• [Your assignment]
Output only the stretch of the listing that starts at the line containing "4 = 1088 bytes." and ends at the line containing "- No instruction, shape, index, bank", reproduced exactly with both ends.

• [Input for this task]
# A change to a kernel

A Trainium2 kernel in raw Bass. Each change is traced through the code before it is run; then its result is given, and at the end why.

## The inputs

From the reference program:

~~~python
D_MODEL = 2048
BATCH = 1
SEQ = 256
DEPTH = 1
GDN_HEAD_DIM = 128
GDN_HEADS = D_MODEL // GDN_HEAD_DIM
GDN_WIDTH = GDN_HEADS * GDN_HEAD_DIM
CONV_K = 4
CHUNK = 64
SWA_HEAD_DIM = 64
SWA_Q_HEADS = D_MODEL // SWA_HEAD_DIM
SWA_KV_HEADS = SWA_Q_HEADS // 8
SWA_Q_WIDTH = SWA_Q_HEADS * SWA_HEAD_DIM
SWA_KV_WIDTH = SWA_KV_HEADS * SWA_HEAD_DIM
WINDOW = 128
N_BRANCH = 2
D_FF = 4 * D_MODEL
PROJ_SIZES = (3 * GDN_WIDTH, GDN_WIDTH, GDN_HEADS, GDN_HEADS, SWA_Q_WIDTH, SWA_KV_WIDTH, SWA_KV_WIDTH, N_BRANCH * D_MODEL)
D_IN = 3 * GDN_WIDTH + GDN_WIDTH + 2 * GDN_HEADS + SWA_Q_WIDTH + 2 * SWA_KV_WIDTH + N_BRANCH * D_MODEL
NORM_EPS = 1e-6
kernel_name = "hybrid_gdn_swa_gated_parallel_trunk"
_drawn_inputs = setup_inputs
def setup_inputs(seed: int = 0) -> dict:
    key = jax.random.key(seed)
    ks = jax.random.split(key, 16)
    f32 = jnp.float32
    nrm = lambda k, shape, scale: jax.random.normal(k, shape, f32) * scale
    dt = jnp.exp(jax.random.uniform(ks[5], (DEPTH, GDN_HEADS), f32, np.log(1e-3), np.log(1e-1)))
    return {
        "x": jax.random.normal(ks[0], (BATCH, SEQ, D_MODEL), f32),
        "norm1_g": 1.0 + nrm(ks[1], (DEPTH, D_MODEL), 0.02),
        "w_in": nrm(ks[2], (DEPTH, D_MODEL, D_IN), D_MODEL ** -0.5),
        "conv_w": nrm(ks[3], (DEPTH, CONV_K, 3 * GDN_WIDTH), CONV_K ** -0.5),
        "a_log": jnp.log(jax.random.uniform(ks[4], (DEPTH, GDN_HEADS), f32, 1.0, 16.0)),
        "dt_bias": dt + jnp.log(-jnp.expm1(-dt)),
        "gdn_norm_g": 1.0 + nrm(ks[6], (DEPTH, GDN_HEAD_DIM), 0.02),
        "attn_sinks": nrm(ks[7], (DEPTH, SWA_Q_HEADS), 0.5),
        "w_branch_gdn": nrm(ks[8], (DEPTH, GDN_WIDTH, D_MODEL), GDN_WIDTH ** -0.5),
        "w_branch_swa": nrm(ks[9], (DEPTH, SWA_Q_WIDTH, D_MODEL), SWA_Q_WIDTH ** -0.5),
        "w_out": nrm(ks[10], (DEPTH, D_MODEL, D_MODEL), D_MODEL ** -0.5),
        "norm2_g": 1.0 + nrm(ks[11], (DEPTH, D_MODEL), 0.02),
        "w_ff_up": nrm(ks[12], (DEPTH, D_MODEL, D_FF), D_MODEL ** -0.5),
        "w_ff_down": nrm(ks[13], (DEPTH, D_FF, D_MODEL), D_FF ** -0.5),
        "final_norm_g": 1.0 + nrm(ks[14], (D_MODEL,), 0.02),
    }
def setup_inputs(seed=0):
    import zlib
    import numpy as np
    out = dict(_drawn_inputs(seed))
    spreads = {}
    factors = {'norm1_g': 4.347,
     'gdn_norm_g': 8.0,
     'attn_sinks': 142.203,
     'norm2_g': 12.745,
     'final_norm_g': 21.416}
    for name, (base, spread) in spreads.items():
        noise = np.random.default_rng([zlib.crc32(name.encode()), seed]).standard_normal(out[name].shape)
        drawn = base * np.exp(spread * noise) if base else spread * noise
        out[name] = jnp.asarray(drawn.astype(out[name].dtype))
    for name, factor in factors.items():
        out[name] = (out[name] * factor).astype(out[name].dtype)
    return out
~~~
--
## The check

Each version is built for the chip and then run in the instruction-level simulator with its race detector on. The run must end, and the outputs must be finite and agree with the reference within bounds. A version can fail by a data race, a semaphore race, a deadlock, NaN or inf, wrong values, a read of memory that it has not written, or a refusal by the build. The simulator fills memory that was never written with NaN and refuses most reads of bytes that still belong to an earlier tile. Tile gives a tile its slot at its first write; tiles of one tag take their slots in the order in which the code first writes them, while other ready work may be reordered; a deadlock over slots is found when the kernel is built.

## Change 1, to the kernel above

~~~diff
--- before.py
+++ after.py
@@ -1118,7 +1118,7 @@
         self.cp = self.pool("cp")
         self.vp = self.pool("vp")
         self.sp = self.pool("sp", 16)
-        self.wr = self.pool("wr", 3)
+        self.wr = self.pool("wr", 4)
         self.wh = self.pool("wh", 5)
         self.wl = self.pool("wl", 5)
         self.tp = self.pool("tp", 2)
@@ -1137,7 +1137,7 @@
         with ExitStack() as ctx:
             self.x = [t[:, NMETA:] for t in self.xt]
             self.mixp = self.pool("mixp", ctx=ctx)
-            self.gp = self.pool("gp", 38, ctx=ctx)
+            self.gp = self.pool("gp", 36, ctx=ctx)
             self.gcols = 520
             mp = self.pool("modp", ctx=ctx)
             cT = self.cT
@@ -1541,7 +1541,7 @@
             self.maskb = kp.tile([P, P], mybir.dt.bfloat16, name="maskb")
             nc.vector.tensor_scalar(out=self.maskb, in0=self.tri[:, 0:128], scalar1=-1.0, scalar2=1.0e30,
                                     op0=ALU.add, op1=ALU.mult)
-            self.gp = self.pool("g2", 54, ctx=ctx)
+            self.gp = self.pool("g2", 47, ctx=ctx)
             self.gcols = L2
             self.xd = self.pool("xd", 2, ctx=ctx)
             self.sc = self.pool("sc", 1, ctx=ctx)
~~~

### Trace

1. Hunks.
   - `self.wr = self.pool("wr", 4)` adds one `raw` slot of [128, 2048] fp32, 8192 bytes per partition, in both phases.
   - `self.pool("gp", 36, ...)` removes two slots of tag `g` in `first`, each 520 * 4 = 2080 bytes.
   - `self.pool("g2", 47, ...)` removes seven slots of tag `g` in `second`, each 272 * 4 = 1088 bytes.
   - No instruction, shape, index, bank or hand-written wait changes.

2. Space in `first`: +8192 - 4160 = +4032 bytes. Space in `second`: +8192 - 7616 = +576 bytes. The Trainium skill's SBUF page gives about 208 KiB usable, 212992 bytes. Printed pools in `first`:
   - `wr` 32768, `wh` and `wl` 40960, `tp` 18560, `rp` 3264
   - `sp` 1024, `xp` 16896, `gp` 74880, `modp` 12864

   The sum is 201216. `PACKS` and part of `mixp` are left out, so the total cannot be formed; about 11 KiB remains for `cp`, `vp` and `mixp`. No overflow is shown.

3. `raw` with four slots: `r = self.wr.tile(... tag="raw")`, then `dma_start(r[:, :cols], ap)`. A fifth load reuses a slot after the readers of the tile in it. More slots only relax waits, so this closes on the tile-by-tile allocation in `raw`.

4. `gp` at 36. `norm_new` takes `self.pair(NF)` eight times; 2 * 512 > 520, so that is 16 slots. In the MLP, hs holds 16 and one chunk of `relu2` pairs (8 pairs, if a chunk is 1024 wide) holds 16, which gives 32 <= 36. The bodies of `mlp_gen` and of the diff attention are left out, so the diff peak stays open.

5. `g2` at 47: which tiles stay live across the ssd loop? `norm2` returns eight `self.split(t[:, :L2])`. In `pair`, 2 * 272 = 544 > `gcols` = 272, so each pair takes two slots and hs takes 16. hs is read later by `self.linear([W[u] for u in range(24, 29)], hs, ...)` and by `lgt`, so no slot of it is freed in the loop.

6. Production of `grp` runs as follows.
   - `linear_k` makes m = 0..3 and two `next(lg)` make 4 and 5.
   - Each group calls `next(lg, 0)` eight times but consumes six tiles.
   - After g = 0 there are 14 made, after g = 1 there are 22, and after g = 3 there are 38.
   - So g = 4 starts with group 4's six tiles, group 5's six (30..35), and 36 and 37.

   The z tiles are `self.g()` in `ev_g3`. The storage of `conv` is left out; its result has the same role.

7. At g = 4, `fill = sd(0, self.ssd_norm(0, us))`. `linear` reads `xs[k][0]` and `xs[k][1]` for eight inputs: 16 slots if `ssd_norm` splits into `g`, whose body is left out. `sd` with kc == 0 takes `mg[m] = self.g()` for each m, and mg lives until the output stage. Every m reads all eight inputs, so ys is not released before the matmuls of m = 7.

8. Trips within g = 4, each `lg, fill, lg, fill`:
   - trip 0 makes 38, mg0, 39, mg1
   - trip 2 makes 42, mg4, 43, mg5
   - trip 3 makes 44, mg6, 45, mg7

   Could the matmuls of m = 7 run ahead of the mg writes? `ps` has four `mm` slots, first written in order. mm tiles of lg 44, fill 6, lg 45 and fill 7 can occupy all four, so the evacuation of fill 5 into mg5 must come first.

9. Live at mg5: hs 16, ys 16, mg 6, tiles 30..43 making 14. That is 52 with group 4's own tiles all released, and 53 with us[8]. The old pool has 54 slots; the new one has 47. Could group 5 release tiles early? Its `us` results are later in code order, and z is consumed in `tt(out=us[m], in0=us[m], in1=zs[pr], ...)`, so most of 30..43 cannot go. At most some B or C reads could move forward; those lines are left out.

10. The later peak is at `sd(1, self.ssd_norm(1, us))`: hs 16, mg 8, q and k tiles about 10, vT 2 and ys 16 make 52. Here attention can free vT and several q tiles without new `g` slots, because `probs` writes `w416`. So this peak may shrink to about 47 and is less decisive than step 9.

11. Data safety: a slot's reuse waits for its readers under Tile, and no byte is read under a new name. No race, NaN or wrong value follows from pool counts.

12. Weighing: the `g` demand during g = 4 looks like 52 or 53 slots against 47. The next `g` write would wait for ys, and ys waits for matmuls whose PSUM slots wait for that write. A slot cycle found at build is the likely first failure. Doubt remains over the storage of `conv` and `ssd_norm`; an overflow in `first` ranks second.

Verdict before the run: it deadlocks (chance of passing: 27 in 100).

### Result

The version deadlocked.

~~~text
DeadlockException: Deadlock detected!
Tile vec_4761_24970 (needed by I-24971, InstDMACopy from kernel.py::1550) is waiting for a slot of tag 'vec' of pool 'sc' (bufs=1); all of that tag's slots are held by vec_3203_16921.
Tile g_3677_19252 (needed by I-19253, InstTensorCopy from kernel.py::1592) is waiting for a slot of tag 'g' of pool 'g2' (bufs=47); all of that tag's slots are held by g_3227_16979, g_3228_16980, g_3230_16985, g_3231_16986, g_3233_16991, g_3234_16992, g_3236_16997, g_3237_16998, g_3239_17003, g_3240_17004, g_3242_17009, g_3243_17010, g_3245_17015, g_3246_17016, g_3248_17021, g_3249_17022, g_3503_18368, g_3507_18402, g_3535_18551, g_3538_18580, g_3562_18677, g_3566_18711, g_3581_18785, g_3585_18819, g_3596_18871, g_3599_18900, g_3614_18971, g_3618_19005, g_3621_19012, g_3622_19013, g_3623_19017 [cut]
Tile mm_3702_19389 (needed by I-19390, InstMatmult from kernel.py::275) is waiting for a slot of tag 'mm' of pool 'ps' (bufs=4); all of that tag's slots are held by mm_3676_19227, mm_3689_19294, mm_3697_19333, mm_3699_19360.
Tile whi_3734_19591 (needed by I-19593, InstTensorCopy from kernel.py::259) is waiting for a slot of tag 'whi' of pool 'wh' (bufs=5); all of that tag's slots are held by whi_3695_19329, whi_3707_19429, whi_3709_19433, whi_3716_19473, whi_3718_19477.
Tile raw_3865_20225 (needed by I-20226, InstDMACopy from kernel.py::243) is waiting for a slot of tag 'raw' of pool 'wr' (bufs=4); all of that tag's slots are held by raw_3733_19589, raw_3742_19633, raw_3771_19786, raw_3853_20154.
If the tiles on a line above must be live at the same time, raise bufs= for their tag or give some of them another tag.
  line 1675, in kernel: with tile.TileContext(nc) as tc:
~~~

• [Problem solution]
   - `self.pool("g2", 47, ...)` removes seven slots of tag `g` in `second`, each 272 * 4 = 1088 bytes.
   - No instruction, shape, index, bank or hand-written wait changes.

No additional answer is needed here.